Task objective ▸ Copy out again, unchanged, the listing below from the line that has "1. Hunks in order." through the line that has "2. Block numbers.".

Data provided ▸

....................

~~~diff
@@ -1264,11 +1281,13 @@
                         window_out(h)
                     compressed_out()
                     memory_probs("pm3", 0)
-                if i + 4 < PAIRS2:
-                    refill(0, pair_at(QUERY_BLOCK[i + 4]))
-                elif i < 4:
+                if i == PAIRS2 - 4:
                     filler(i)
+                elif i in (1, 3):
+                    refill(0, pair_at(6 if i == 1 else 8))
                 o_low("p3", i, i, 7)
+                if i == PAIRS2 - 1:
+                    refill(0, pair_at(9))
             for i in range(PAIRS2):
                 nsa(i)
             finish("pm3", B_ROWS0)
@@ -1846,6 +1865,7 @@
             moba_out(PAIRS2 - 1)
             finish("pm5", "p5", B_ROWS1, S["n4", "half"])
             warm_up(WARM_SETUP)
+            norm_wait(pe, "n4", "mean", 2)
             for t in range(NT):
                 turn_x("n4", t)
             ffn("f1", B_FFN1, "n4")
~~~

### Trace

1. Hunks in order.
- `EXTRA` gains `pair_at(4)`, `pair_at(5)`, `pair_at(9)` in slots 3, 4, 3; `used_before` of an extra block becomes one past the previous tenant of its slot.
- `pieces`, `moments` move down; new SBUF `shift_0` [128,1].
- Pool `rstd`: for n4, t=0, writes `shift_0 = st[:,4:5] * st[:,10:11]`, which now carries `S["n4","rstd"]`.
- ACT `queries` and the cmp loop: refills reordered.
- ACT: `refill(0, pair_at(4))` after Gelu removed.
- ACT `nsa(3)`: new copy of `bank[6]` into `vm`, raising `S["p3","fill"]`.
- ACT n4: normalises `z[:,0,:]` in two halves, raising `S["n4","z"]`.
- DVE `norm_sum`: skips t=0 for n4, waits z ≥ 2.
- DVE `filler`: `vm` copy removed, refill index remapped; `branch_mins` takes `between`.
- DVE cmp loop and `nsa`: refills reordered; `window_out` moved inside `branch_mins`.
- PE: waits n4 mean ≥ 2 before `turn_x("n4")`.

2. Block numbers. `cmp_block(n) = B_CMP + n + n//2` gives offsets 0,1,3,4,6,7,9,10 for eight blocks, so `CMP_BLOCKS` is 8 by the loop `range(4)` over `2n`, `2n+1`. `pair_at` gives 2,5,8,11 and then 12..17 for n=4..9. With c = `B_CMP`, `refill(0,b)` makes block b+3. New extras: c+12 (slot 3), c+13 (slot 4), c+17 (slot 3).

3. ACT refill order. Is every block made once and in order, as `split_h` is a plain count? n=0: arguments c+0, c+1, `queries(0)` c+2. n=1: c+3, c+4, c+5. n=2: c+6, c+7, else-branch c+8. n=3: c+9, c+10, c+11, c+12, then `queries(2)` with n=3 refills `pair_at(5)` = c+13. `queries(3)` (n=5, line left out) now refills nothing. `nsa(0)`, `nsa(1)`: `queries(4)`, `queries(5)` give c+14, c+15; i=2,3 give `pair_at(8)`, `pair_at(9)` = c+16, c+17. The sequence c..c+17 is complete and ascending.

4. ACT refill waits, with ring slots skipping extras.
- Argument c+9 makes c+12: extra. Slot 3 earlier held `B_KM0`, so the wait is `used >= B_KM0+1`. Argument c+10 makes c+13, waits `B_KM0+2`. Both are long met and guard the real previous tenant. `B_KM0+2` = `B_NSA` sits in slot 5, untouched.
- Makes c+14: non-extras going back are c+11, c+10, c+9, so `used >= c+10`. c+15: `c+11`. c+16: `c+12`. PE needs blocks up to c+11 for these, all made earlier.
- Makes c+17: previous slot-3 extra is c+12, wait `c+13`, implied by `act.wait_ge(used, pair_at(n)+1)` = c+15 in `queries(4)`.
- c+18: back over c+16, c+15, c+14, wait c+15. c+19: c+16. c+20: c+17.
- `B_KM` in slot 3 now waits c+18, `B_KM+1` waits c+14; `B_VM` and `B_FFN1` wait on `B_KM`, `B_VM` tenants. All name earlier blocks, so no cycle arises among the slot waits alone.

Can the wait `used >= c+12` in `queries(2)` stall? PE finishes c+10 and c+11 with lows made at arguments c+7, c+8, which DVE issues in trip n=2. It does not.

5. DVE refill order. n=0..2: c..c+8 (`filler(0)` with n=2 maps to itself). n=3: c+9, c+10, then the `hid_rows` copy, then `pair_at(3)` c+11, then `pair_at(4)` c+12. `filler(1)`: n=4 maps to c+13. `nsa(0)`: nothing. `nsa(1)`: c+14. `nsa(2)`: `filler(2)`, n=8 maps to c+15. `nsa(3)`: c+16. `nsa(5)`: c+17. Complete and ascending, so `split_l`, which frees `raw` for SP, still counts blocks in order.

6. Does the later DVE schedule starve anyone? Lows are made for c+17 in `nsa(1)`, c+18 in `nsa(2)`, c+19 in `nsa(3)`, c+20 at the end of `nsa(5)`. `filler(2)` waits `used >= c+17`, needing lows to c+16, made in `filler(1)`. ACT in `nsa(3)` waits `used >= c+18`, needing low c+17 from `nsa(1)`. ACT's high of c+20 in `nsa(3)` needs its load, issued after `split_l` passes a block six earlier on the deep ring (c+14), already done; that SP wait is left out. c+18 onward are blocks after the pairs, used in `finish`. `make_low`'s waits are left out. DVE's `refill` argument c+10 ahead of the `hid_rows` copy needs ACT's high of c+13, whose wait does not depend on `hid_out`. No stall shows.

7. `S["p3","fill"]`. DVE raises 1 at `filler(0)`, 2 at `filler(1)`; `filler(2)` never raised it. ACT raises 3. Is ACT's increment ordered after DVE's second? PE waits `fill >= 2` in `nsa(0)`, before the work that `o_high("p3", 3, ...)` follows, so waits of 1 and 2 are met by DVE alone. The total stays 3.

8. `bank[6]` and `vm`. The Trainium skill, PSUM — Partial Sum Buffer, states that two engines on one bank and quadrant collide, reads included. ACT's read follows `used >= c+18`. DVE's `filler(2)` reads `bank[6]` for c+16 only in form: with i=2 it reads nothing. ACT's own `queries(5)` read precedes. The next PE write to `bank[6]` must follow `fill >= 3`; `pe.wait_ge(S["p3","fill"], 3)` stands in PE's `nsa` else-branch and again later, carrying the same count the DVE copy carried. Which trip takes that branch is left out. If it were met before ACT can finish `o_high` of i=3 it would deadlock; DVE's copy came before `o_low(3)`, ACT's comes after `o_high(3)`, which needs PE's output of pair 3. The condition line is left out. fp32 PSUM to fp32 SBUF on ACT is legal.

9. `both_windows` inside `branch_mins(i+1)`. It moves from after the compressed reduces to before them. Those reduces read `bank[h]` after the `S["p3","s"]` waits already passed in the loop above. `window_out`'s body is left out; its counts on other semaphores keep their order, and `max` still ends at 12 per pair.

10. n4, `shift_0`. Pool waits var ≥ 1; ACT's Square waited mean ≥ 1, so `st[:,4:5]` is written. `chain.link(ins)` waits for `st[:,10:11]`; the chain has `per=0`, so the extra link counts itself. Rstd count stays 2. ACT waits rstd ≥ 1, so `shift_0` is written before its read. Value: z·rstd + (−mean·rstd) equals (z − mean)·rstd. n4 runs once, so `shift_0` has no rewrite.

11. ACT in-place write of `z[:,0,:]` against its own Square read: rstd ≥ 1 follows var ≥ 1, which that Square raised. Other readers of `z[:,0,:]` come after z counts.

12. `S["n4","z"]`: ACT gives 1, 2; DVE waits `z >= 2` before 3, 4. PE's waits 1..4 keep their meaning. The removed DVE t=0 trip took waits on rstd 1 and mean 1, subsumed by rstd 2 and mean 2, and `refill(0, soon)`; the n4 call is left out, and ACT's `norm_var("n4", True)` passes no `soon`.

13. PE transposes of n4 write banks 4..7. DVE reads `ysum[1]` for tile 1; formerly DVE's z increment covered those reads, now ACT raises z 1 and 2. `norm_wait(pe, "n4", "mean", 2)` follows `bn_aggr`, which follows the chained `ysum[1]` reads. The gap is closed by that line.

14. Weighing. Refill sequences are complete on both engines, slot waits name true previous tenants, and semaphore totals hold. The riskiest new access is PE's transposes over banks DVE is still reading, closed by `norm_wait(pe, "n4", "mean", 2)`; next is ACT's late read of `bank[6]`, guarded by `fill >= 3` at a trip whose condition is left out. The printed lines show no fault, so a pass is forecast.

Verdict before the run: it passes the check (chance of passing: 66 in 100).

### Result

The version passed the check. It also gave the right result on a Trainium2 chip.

....................

Reply ▸
1. Hunks in order.
- `EXTRA` gains `pair_at(4)`, `pair_at(5)`, `pair_at(9)` in slots 3, 4, 3; `used_before` of an extra block becomes one past the previous tenant of its slot.
- `pieces`, `moments` move down; new SBUF `shift_0` [128,1].
- Pool `rstd`: for n4, t=0, writes `shift_0 = st[:,4:5] * st[:,10:11]`, which now carries `S["n4","rstd"]`.
- ACT `queries` and the cmp loop: refills reordered.
- ACT: `refill(0, pair_at(4))` after Gelu removed.
- ACT `nsa(3)`: new copy of `bank[6]` into `vm`, raising `S["p3","fill"]`.
- ACT n4: normalises `z[:,0,:]` in two halves, raising `S["n4","z"]`.
- DVE `norm_sum`: skips t=0 for n4, waits z ≥ 2.
- DVE `filler`: `vm` copy removed, refill index remapped; `branch_mins` takes `between`.
- DVE cmp loop and `nsa`: refills reordered; `window_out` moved inside `branch_mins`.
- PE: waits n4 mean ≥ 2 before `turn_x("n4")`.

2. Block numbers. `cmp_block(n) = B_CMP + n + n//2` gives offsets 0,1,3,4,6,7,9,10 for eight blocks, so `CMP_BLOCKS` is 8 by the loop `range(4)` over `2n`, `2n+1`. `pair_at` gives 2,5,8,11 and then 12..17 for n=4..9. With c = `B_CMP`, `refill(0,b)` makes block b+3. New extras: c+12 (slot 3), c+13 (slot 4), c+17 (slot 3).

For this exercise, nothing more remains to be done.